■ **Task prompt**: From the data below, return all lines holding the string "rstd".
*** Opening Information supplied ***
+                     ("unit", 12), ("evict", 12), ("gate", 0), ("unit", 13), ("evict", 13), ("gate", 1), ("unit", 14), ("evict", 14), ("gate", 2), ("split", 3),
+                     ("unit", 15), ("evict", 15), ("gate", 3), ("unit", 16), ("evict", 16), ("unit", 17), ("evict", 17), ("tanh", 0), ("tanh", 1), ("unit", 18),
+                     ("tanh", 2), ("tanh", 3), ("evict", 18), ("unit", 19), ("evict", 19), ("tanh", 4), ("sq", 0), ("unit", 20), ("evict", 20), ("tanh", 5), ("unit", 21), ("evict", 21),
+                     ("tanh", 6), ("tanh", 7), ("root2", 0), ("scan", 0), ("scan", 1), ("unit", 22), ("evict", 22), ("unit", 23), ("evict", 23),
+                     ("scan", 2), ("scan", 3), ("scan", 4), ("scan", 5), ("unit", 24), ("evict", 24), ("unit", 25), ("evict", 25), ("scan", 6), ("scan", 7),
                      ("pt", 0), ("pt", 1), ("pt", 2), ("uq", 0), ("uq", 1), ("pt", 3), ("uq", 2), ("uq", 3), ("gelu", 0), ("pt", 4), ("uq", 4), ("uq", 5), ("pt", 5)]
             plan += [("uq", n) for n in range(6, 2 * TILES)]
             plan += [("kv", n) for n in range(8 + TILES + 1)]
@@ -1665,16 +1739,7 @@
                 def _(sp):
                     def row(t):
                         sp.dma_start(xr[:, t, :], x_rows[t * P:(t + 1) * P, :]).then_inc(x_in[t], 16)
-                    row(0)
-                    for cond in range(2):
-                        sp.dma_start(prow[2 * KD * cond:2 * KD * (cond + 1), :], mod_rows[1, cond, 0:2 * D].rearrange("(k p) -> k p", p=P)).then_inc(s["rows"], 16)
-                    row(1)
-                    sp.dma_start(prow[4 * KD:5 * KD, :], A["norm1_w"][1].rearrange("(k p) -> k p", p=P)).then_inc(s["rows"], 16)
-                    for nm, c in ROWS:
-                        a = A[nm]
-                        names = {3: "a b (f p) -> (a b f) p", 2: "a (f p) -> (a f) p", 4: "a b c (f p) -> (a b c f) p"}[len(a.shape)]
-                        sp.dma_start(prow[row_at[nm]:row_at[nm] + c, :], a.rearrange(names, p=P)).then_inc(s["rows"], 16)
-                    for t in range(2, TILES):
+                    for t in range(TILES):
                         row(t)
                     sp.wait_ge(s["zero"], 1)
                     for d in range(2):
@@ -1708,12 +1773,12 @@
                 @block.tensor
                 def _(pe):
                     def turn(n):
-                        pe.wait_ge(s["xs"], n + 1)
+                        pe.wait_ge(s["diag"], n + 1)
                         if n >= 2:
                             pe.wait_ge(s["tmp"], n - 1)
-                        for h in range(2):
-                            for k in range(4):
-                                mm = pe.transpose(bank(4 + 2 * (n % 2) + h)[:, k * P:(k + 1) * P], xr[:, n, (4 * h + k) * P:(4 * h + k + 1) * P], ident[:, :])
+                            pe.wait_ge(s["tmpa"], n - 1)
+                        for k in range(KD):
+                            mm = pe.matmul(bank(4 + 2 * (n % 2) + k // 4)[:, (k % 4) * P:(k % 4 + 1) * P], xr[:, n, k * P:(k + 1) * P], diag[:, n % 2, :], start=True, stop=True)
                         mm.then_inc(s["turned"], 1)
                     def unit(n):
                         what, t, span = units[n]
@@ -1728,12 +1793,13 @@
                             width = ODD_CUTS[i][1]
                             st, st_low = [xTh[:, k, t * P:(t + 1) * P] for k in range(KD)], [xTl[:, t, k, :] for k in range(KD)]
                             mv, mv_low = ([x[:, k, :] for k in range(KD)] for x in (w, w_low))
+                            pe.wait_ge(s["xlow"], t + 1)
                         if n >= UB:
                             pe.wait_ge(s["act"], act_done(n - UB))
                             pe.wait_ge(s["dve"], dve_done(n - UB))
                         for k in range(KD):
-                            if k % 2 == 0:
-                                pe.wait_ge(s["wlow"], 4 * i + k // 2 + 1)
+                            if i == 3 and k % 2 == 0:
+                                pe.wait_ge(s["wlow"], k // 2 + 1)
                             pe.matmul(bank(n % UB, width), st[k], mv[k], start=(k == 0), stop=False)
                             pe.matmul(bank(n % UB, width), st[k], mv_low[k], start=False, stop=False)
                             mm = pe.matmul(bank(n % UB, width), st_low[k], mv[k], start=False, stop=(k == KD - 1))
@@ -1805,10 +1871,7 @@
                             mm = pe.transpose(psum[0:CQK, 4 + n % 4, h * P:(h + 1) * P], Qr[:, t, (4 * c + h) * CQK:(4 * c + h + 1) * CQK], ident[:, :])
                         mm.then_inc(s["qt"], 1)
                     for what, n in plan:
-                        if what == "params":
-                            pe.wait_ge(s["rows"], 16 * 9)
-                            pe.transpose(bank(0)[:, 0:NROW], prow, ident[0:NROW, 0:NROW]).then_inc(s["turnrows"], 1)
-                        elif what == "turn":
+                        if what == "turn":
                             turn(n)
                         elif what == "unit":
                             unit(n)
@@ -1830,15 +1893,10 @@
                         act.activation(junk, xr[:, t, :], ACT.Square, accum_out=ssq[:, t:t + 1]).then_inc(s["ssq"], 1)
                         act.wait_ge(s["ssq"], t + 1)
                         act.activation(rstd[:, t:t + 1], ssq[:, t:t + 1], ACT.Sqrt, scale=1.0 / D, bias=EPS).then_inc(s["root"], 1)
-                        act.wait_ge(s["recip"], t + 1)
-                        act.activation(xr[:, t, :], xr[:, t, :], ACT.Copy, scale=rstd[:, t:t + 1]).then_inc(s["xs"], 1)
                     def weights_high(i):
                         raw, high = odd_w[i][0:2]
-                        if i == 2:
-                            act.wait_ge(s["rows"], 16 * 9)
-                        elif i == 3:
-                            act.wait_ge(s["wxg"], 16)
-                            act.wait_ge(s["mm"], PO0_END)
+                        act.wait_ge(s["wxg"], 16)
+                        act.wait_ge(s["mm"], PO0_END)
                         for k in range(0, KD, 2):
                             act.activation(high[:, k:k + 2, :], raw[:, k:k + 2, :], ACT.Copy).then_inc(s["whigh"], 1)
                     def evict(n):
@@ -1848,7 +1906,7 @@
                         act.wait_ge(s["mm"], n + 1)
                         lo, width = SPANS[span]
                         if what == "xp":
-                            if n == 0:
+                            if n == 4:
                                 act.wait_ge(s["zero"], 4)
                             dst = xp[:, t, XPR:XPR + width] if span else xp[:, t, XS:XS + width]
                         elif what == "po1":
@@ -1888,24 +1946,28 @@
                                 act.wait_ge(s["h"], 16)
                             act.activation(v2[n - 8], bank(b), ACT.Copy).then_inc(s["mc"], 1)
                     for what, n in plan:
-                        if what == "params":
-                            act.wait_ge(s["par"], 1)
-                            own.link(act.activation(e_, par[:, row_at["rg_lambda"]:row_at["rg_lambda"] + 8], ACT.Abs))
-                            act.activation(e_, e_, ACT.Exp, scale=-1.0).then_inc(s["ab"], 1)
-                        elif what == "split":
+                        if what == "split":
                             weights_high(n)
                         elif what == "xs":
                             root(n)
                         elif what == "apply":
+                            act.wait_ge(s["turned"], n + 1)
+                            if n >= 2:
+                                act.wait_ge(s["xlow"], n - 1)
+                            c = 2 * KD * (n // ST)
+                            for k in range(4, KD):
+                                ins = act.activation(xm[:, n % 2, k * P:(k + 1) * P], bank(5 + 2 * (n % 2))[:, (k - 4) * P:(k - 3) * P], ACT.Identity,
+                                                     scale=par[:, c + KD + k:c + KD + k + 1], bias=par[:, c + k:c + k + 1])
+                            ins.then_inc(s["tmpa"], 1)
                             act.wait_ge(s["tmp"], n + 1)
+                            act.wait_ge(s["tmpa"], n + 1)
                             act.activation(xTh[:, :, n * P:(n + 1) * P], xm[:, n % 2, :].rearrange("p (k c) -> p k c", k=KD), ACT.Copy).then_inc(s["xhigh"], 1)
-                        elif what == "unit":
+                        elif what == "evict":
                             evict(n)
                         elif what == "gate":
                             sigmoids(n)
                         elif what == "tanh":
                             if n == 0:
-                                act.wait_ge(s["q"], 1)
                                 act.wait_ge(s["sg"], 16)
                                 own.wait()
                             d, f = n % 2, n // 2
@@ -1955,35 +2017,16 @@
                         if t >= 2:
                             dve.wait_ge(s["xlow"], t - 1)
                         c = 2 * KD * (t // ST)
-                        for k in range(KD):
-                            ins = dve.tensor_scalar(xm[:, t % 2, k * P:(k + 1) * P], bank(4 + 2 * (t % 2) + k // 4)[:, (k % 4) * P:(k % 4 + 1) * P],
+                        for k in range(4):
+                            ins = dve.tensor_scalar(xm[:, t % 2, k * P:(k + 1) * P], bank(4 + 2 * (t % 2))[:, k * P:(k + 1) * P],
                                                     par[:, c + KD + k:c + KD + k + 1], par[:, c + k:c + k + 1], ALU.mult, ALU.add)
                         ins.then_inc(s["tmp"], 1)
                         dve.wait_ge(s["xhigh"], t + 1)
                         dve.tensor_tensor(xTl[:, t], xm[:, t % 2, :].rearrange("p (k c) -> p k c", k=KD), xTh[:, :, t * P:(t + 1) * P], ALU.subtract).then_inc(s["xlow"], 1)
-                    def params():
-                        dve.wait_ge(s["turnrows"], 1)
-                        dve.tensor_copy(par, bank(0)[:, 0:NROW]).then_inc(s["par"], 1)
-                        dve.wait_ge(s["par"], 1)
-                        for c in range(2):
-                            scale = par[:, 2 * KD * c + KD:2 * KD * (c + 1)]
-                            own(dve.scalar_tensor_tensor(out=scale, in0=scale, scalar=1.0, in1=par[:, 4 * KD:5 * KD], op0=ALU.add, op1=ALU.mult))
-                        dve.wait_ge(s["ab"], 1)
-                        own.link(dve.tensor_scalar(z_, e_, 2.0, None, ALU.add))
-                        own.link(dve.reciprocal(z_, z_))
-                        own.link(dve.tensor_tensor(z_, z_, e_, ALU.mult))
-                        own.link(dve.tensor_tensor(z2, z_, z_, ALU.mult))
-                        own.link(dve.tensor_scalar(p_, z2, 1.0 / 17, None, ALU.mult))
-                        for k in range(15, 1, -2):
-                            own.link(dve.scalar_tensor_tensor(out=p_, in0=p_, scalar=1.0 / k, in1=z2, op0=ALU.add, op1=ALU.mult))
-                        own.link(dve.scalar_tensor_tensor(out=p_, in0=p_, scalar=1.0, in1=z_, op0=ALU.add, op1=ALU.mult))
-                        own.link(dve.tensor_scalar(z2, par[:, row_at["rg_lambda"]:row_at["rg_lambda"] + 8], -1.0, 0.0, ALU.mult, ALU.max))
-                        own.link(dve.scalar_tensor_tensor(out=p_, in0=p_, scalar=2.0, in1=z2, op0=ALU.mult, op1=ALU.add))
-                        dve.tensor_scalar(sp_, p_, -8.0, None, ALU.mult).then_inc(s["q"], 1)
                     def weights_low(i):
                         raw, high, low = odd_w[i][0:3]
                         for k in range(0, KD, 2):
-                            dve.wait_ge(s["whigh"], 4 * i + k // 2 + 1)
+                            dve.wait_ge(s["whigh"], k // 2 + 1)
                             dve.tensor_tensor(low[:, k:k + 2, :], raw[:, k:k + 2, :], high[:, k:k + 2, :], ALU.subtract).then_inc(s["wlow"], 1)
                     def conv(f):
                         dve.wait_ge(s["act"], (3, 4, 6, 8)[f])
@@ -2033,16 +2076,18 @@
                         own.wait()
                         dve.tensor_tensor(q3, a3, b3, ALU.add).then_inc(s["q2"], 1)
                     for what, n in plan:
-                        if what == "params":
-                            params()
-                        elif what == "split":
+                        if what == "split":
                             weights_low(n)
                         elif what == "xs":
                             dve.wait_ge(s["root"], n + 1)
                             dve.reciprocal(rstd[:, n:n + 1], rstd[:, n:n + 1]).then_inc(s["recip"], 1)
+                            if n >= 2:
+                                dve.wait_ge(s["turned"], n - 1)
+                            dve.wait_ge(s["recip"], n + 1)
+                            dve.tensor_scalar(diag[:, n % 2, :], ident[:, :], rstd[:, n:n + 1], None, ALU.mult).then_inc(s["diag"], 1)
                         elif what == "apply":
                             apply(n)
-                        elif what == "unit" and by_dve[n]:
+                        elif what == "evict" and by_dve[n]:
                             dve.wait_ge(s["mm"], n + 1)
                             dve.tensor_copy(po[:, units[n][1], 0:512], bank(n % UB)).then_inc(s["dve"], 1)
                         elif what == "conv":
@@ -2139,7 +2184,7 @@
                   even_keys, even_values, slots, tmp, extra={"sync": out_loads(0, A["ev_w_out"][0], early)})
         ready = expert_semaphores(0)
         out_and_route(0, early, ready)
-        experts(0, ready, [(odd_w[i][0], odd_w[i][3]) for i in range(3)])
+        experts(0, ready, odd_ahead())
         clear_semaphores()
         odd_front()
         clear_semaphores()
*** Closing Information supplied ***
■ **Answer to this task**:
                         act.activation(rstd[:, t:t + 1], ssq[:, t:t + 1], ACT.Sqrt, scale=1.0 / D, bias=EPS).then_inc(s["root"], 1)
-                        act.activation(xr[:, t, :], xr[:, t, :], ACT.Copy, scale=rstd[:, t:t + 1]).then_inc(s["xs"], 1)
                             dve.reciprocal(rstd[:, n:n + 1], rstd[:, n:n + 1]).then_inc(s["recip"], 1)
+                            dve.tensor_scalar(diag[:, n % 2, :], ident[:, :], rstd[:, n:n + 1], None, ALU.mult).then_inc(s["diag"], 1)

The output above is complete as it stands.